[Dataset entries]
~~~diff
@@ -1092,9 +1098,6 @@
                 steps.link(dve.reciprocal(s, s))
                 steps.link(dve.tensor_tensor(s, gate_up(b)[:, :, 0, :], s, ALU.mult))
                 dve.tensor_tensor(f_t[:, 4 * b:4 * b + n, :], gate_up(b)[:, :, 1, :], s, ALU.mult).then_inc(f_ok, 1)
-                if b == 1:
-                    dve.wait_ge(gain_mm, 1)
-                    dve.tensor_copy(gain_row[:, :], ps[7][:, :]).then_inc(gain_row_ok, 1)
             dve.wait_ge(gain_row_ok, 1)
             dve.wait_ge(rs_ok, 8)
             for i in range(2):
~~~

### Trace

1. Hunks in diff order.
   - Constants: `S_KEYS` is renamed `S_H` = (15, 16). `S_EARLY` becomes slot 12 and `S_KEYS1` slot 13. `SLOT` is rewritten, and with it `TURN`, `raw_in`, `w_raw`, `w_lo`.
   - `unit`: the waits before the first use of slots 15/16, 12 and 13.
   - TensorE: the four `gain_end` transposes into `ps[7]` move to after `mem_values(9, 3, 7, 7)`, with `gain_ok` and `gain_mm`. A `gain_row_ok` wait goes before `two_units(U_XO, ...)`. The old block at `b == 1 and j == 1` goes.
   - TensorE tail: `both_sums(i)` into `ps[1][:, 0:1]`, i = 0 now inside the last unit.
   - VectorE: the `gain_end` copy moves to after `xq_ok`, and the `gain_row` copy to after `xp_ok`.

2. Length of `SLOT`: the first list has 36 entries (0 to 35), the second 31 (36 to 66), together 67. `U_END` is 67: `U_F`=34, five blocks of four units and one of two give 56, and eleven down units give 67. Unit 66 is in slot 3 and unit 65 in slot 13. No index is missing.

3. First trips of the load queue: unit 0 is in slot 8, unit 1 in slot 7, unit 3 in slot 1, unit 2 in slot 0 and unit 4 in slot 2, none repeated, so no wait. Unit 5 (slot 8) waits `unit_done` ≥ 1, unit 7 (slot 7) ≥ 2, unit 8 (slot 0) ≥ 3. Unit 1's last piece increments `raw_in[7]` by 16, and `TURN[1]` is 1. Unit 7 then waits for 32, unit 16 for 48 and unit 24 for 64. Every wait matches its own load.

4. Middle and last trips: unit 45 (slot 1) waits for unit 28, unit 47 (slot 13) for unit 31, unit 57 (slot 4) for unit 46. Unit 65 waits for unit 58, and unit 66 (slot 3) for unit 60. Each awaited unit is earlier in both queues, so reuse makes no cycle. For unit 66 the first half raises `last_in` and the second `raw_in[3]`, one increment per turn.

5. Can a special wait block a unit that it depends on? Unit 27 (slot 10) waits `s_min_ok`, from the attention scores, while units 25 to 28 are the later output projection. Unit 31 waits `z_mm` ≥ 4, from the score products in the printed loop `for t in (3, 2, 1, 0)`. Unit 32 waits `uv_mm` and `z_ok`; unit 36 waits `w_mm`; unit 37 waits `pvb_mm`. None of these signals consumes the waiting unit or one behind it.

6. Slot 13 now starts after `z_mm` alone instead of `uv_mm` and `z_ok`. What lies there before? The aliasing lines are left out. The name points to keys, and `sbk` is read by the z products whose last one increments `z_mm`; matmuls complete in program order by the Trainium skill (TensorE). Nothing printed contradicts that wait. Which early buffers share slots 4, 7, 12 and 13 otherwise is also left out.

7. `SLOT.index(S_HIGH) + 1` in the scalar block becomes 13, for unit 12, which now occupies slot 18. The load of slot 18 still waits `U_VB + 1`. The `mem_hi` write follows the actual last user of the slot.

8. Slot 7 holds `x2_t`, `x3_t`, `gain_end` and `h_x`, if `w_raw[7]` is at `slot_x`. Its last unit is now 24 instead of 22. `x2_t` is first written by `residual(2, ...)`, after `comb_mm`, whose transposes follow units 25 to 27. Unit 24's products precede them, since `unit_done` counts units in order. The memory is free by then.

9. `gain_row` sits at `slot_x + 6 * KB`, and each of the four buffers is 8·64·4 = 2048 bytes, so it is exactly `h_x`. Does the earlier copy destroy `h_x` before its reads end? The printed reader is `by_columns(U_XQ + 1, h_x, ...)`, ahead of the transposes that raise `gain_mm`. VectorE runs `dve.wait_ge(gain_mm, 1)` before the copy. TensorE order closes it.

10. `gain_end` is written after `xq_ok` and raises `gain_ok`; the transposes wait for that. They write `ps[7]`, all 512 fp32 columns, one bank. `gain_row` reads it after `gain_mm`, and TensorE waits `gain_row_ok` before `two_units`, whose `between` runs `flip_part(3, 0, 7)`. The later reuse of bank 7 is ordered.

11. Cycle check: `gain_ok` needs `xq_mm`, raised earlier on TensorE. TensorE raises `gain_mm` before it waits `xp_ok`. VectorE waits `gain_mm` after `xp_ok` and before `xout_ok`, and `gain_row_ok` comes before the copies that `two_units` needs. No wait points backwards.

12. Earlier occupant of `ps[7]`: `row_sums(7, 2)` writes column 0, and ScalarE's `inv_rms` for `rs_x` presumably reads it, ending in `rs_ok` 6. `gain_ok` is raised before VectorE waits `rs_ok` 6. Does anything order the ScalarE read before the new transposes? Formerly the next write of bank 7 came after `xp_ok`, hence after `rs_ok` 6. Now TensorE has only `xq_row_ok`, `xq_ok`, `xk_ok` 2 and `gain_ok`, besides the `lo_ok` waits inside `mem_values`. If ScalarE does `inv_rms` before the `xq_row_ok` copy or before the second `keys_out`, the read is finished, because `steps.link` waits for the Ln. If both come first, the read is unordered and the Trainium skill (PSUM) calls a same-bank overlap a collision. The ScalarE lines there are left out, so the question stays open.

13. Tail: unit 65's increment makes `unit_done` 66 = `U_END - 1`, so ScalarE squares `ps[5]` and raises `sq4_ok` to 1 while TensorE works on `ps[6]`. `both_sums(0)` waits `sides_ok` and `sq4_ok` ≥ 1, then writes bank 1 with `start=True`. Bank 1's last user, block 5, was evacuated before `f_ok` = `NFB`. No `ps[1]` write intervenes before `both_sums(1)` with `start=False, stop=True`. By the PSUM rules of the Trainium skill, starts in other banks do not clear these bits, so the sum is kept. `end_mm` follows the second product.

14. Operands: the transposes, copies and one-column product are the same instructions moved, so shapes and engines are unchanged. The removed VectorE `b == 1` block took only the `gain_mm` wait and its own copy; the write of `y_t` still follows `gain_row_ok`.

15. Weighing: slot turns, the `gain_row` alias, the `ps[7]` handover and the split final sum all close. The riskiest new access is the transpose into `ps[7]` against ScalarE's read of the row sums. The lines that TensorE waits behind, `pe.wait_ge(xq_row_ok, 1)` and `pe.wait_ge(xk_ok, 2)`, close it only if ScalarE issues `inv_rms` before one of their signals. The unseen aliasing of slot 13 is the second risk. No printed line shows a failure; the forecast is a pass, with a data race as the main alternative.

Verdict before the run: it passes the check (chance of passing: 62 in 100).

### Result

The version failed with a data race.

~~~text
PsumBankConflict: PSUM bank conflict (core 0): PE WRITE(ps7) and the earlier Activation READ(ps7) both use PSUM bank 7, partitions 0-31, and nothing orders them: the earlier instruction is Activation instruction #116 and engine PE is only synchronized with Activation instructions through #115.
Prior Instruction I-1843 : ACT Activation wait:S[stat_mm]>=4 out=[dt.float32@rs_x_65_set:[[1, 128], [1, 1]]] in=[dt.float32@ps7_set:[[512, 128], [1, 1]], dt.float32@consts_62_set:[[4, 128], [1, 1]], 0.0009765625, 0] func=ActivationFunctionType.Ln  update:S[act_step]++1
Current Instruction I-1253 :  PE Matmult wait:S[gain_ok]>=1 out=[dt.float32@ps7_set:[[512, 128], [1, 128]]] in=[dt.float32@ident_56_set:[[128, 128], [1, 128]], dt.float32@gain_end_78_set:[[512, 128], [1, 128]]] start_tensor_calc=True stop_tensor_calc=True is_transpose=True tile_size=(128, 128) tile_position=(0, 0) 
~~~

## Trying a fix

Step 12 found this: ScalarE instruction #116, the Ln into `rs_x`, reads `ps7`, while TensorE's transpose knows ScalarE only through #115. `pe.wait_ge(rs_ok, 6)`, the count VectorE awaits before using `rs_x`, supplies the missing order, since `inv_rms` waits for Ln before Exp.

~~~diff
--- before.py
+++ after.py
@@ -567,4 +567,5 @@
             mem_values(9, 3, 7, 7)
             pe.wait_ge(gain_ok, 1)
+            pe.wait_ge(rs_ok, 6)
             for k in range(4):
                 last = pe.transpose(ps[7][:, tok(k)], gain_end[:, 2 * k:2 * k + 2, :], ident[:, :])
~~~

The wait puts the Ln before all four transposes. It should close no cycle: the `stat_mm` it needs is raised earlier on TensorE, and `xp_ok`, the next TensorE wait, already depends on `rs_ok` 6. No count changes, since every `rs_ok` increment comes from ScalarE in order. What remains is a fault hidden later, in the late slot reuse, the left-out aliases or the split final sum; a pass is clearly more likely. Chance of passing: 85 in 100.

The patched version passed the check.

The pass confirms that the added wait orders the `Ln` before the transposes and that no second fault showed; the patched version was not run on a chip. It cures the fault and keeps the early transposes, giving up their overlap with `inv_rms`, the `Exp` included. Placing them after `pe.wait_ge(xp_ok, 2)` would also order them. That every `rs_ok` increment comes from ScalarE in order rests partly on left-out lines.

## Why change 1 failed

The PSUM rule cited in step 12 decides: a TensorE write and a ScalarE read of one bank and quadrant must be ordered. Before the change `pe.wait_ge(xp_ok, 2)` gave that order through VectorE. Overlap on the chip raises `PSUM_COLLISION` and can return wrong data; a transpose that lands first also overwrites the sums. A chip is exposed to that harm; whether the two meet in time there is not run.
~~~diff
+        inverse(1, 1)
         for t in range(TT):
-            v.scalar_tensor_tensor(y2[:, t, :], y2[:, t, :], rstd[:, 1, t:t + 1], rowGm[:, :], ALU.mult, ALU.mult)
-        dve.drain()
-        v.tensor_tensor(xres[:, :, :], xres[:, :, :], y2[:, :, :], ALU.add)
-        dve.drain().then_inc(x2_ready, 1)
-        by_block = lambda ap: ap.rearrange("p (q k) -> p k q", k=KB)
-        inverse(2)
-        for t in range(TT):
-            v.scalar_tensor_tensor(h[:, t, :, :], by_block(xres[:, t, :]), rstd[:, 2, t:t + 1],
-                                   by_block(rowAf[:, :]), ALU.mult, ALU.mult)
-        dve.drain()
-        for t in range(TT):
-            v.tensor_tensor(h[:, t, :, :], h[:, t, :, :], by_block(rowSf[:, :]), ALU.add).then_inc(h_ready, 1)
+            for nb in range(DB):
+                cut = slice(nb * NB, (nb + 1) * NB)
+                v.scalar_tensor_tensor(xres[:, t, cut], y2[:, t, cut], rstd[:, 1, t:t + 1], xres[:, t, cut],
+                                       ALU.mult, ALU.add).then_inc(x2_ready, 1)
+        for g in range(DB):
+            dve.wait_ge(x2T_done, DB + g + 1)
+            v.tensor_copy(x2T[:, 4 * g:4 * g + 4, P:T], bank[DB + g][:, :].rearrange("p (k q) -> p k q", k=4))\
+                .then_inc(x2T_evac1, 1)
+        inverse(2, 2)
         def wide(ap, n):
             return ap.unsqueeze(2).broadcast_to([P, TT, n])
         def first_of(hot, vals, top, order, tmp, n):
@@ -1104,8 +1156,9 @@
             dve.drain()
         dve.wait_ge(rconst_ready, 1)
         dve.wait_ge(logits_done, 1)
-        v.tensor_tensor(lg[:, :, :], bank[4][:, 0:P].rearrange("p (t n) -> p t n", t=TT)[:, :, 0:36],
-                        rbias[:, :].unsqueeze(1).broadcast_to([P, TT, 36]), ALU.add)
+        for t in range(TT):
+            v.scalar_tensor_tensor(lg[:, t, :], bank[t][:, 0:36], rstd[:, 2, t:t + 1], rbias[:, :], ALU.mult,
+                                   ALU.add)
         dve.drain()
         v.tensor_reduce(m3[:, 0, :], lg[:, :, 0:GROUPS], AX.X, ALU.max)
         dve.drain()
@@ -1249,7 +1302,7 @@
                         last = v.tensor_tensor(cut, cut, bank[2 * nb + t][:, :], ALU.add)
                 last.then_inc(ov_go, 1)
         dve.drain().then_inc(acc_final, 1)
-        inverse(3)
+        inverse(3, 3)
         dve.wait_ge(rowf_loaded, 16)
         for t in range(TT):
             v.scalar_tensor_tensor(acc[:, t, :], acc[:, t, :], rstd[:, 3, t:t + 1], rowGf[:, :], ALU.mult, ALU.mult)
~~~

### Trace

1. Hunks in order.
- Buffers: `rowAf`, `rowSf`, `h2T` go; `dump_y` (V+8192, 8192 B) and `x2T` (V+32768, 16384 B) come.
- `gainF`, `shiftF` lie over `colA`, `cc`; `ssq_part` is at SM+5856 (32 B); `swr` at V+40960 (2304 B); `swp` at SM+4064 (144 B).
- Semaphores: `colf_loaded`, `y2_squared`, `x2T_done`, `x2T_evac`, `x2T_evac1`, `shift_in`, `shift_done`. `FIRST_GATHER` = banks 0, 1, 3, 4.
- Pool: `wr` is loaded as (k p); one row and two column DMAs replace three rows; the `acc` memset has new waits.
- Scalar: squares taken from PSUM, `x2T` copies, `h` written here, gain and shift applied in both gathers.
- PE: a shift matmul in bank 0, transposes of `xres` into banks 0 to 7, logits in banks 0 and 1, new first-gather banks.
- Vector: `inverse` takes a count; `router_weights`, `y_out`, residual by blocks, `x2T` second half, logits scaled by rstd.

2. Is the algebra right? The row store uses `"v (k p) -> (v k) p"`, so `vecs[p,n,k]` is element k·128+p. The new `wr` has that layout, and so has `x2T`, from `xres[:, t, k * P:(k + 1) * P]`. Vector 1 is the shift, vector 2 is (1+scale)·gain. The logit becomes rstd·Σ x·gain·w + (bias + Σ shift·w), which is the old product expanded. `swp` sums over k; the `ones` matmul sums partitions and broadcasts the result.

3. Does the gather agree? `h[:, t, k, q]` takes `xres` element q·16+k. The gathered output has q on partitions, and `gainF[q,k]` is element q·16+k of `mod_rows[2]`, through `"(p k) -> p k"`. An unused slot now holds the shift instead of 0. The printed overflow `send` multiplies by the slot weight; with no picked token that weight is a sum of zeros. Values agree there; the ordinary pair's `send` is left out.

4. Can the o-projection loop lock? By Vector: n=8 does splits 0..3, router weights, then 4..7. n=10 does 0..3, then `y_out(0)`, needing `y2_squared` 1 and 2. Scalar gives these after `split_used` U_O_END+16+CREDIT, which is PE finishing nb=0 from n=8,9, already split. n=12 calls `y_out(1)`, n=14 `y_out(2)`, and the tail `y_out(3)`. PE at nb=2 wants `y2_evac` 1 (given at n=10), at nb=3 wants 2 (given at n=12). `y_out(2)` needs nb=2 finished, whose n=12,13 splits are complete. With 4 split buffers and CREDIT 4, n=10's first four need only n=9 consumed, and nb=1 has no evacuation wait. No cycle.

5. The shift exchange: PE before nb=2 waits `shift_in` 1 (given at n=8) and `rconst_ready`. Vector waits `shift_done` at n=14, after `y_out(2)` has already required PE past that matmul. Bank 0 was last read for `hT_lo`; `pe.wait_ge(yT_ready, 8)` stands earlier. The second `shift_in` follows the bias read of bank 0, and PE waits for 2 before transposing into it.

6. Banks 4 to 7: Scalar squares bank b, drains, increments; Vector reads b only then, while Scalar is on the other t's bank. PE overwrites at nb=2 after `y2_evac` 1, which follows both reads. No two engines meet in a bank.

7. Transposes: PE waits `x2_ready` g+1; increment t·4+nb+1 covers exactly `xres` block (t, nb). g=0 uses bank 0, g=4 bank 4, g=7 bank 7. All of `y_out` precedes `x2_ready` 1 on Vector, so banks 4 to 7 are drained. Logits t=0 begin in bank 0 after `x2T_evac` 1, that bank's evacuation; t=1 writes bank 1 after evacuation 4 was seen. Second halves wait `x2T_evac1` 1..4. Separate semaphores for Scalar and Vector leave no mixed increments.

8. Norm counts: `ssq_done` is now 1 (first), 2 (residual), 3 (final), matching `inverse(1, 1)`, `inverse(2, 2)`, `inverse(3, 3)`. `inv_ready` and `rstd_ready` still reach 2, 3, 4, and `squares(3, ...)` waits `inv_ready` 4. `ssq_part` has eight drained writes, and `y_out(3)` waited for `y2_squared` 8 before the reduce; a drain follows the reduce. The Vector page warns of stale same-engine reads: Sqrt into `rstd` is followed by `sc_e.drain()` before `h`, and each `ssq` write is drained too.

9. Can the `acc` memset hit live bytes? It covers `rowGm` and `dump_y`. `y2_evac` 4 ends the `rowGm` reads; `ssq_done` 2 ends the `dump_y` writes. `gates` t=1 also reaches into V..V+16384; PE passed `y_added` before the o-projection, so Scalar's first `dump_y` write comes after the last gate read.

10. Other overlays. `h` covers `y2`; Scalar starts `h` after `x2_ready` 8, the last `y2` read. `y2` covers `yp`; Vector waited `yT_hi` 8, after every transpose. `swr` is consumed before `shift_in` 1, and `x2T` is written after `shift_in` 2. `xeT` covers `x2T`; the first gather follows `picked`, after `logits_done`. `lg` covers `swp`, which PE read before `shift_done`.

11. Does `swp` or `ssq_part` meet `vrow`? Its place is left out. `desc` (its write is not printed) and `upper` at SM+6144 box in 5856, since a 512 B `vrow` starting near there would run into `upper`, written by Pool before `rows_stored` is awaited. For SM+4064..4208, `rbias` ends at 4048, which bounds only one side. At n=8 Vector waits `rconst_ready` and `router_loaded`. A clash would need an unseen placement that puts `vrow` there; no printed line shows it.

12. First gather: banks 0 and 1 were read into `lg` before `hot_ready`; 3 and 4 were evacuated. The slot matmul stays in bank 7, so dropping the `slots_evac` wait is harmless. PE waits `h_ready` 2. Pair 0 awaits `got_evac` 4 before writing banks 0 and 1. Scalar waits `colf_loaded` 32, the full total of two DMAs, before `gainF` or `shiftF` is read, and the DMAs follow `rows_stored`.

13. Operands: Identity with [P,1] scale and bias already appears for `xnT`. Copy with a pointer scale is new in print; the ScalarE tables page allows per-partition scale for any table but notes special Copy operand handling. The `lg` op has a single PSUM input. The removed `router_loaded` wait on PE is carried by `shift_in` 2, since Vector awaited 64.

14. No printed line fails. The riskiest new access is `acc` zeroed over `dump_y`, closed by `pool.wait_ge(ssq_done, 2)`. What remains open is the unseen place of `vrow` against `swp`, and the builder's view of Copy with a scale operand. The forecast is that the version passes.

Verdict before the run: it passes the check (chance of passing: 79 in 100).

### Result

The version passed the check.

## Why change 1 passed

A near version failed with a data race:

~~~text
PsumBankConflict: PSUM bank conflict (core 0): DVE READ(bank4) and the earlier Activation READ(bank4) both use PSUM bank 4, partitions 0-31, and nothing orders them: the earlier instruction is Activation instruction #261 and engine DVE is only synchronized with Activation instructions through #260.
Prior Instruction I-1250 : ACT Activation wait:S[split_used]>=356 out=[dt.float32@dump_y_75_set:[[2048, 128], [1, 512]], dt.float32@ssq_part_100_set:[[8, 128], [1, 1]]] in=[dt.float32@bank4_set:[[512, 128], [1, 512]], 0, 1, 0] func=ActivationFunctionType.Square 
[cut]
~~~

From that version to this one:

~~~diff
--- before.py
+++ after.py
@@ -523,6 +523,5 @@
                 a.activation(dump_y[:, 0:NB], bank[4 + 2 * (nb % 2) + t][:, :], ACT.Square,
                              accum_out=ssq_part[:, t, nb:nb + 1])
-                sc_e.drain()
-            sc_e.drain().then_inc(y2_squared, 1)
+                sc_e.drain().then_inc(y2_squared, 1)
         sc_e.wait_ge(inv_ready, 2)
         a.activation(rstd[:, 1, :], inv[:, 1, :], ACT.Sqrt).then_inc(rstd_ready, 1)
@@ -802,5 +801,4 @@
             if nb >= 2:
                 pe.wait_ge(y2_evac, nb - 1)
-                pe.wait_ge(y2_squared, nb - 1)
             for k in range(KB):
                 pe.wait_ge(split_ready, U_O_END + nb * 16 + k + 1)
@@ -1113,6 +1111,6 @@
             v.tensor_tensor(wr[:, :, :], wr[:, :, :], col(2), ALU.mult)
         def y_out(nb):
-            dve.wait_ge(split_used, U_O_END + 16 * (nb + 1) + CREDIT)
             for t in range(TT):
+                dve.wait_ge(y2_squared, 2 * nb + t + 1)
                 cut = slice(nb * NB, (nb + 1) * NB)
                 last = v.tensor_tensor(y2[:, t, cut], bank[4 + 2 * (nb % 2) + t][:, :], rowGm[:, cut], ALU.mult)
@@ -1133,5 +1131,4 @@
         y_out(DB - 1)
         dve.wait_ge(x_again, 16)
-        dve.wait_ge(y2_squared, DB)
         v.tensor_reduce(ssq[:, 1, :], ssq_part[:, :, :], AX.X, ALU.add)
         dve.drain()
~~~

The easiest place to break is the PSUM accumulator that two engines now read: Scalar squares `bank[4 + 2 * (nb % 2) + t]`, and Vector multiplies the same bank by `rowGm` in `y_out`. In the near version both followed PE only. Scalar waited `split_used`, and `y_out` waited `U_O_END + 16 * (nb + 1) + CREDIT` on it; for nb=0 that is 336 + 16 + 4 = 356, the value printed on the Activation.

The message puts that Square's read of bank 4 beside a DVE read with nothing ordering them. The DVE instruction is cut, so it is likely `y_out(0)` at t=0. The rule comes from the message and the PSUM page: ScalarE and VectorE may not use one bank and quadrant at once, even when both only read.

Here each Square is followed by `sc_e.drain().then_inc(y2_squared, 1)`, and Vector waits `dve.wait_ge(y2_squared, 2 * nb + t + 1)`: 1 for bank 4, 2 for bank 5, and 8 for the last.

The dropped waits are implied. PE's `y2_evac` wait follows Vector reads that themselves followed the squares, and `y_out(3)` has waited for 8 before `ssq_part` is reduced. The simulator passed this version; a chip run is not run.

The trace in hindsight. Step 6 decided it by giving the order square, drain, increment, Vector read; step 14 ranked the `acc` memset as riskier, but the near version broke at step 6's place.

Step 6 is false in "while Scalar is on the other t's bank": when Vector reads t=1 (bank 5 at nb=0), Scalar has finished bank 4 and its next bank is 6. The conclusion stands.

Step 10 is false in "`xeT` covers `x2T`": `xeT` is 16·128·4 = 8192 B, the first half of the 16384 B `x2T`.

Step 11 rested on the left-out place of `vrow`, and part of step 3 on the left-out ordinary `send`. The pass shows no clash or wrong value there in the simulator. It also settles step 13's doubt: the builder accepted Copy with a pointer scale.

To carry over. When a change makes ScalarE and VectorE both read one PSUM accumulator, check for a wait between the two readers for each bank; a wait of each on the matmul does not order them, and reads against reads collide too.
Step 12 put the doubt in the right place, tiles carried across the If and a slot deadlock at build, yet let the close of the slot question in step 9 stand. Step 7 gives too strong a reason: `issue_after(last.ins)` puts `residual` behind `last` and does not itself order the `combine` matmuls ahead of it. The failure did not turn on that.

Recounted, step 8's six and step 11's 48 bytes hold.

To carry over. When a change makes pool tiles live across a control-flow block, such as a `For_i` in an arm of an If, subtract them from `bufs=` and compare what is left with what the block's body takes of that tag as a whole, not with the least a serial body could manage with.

[Task requirements]: Which lines of the data contain the string "Verdict"? Copy each of them.

[Answer]:
Verdict before the run: it passes the check (chance of passing: 62 in 100).
Verdict before the run: it passes the check (chance of passing: 79 in 100).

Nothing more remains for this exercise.